### Instructions for the task
Wherever the string "seed" turns up in the data, copy the whole line.

# # # #

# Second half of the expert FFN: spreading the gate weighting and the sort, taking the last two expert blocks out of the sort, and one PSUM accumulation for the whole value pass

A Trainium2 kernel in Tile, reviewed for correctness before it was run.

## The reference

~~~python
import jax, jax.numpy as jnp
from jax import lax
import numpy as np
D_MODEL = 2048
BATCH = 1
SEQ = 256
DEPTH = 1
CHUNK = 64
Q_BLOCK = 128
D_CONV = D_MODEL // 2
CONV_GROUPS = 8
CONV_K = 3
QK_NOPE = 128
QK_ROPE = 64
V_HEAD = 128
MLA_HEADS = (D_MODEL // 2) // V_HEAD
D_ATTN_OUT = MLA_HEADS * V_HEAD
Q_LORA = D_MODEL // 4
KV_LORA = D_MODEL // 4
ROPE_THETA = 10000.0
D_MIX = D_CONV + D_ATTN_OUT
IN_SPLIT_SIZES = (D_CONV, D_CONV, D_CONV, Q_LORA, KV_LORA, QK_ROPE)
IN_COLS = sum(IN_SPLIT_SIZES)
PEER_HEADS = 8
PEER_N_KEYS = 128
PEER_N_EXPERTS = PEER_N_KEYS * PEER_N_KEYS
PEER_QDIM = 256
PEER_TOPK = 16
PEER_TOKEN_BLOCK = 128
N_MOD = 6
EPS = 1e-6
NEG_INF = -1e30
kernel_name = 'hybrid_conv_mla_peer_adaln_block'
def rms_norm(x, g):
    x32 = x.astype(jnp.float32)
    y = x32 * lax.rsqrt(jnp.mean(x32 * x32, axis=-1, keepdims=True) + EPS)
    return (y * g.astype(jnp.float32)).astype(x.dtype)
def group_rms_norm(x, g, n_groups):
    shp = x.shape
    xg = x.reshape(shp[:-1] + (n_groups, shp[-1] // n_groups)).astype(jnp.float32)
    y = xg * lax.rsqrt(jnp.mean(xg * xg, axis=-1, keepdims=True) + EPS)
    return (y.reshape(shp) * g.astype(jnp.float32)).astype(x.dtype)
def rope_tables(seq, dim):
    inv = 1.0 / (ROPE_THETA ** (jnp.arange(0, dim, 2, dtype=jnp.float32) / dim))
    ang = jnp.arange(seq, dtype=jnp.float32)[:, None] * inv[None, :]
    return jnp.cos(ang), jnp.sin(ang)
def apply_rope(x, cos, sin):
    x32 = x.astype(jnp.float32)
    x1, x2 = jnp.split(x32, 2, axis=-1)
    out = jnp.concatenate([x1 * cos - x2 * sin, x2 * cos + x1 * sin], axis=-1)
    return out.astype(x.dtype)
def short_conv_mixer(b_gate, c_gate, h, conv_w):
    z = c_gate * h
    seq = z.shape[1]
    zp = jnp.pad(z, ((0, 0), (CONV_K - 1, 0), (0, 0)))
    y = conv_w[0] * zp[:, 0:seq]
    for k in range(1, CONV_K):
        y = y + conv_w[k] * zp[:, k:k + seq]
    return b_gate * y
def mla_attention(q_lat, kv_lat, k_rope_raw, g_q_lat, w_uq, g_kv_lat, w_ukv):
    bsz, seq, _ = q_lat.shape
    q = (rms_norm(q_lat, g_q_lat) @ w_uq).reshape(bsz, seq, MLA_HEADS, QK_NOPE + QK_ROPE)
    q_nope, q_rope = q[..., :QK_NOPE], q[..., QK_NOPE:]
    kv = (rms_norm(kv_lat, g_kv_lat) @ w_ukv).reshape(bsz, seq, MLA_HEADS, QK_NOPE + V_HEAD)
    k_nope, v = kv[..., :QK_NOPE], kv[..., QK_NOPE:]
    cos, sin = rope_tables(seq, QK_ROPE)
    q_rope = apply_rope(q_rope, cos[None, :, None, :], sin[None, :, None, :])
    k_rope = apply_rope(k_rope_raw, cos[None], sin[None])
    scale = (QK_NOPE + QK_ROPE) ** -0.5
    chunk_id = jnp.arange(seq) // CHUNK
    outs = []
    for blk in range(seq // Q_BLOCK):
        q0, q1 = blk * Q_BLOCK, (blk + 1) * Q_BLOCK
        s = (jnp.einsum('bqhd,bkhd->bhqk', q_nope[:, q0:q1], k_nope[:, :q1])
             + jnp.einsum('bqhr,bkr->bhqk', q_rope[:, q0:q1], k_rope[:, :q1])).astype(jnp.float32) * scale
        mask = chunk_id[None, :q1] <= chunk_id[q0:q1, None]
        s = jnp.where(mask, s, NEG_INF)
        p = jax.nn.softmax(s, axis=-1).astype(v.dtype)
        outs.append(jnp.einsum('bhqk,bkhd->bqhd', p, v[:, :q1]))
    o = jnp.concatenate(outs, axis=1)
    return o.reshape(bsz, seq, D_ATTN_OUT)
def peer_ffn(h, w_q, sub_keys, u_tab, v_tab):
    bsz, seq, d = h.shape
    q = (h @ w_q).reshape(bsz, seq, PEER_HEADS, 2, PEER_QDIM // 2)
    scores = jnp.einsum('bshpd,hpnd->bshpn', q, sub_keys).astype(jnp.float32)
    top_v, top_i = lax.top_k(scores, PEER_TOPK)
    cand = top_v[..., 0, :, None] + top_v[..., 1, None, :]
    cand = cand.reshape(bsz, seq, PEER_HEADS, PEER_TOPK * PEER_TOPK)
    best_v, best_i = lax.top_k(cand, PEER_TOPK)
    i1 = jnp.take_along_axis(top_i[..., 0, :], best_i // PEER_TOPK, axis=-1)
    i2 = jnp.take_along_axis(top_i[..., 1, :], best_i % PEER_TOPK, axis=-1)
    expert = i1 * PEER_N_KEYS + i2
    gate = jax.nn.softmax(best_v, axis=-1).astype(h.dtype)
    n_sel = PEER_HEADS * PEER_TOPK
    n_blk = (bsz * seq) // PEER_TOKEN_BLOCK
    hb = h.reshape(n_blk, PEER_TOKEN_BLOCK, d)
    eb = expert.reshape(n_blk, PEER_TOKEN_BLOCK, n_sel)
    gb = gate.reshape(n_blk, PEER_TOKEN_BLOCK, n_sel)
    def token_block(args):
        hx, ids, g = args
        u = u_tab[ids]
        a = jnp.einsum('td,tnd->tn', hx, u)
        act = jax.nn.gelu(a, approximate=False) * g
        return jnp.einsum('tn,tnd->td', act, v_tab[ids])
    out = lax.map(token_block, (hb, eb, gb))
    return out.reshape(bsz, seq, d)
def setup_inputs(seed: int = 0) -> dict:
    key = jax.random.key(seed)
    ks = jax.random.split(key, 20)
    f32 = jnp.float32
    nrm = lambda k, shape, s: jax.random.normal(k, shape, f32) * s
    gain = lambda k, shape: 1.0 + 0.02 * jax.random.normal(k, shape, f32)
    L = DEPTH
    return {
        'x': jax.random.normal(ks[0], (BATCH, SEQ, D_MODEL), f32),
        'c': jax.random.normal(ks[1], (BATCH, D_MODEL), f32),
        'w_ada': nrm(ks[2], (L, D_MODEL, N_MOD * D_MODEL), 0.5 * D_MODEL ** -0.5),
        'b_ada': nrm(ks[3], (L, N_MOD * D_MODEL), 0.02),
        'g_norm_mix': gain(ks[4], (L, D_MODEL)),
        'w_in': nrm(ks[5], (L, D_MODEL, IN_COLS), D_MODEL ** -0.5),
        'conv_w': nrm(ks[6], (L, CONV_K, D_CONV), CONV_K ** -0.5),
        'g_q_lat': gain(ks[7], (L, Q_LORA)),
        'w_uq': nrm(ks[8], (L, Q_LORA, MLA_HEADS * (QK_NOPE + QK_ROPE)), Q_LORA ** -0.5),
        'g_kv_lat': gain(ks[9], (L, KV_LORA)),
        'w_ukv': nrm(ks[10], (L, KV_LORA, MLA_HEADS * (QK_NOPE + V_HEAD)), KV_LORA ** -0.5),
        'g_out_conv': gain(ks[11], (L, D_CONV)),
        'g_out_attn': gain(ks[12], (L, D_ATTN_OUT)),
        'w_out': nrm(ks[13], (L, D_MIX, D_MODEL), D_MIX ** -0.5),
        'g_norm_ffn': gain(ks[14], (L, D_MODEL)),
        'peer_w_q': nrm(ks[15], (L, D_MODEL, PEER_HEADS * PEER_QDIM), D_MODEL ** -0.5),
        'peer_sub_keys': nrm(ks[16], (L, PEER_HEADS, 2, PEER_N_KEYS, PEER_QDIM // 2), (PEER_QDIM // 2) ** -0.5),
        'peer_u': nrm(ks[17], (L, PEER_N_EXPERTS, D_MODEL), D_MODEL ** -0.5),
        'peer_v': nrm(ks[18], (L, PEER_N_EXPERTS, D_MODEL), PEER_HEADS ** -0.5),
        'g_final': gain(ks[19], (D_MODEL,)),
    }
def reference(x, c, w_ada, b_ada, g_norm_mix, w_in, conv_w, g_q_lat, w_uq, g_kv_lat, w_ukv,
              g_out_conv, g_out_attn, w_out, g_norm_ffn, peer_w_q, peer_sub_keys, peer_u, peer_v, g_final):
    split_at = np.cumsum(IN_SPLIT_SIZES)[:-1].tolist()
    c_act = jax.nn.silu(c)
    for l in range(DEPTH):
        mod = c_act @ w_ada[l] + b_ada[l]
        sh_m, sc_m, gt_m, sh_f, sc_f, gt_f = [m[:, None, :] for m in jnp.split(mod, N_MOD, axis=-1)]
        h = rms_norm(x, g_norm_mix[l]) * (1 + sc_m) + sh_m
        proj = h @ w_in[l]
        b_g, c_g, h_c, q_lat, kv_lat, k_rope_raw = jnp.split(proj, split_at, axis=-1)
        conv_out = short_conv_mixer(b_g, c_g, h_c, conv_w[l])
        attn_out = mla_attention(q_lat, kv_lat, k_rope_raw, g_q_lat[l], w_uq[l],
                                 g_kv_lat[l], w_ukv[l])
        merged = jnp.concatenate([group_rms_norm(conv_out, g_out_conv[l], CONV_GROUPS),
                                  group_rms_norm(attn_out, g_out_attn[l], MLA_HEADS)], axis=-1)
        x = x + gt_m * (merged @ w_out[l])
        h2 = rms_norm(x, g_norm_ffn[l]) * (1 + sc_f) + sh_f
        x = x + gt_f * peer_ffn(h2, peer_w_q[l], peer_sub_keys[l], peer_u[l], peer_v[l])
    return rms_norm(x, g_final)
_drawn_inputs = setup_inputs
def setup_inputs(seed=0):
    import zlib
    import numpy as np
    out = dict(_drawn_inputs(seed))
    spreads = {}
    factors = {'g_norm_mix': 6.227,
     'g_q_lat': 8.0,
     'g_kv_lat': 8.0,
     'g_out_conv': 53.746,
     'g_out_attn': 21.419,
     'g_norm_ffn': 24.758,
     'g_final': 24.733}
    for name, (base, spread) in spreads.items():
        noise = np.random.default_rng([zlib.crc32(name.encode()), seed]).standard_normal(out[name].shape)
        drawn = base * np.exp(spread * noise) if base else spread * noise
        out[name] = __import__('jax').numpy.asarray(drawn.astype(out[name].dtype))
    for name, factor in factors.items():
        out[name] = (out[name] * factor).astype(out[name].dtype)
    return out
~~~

# # # #

### Answer for this exercise
def setup_inputs(seed: int = 0) -> dict:
    key = jax.random.key(seed)
def setup_inputs(seed=0):
    out = dict(_drawn_inputs(seed))
        noise = np.random.default_rng([zlib.crc32(name.encode()), seed]).standard_normal(out[name].shape)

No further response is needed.